Dataset —
%%

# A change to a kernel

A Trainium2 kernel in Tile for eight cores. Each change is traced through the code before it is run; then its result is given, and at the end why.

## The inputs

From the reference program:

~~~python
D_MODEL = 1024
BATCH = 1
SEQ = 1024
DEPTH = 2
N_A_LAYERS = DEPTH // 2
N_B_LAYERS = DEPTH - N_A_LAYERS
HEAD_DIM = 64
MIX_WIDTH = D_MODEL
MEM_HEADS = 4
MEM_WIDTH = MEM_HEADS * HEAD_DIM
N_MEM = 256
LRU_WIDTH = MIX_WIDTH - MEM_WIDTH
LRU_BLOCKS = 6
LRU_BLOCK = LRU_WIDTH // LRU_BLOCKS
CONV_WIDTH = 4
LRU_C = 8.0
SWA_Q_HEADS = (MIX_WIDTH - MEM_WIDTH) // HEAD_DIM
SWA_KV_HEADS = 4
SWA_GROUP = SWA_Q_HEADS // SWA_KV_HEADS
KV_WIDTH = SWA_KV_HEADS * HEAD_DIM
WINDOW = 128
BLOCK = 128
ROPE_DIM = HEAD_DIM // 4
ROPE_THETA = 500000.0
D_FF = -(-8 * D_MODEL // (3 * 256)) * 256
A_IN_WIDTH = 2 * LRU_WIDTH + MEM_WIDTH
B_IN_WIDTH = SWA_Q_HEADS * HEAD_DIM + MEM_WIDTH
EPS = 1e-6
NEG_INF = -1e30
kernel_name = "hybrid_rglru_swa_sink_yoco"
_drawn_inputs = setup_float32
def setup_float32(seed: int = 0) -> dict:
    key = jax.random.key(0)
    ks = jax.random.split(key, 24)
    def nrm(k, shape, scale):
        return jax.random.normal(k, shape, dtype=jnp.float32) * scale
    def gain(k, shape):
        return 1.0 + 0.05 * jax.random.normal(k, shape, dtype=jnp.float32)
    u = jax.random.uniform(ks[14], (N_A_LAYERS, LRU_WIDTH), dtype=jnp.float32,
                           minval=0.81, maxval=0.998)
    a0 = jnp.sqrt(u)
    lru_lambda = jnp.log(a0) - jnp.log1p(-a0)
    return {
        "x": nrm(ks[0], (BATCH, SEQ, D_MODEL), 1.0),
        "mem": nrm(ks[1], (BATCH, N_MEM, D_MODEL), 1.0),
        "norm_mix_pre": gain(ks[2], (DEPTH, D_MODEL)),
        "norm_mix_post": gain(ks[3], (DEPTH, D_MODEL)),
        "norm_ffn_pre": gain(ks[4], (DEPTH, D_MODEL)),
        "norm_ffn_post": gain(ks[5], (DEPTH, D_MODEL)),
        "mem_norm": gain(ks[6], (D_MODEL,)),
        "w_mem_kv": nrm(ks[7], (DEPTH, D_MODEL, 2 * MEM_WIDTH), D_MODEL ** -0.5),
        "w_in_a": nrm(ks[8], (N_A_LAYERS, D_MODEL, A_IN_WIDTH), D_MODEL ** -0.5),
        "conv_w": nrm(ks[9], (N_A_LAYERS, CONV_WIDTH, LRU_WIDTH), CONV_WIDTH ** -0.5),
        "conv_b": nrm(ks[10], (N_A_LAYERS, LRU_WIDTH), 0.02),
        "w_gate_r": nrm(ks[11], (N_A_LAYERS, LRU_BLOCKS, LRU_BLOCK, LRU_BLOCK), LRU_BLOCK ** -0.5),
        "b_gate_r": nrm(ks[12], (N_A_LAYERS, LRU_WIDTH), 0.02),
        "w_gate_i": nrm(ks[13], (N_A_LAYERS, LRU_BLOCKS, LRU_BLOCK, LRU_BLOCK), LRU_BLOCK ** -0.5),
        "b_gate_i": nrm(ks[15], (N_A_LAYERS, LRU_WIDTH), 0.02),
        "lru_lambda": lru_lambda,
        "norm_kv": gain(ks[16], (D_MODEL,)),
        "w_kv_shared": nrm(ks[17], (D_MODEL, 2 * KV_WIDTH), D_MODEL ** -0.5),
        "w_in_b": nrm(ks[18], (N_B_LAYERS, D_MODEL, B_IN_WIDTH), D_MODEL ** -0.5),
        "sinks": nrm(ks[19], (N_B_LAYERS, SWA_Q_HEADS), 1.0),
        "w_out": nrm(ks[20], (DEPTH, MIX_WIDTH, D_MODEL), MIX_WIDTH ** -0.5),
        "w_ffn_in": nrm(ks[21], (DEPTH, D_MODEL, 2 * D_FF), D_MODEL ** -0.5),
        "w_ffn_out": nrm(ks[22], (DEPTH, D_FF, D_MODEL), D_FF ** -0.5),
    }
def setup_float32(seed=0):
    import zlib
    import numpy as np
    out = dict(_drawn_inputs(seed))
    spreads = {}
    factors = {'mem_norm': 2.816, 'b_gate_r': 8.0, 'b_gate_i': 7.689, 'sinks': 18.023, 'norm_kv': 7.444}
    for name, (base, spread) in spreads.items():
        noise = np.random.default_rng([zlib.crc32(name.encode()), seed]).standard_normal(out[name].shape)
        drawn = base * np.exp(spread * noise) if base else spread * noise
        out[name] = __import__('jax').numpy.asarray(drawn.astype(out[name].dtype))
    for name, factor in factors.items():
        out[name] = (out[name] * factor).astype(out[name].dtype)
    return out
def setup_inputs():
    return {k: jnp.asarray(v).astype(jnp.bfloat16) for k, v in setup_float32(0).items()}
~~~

%%

Return each line of the preceding material in which "items" can be found.

    for name, (base, spread) in spreads.items():
    for name, factor in factors.items():
    return {k: jnp.asarray(v).astype(jnp.bfloat16) for k, v in setup_float32(0).items()}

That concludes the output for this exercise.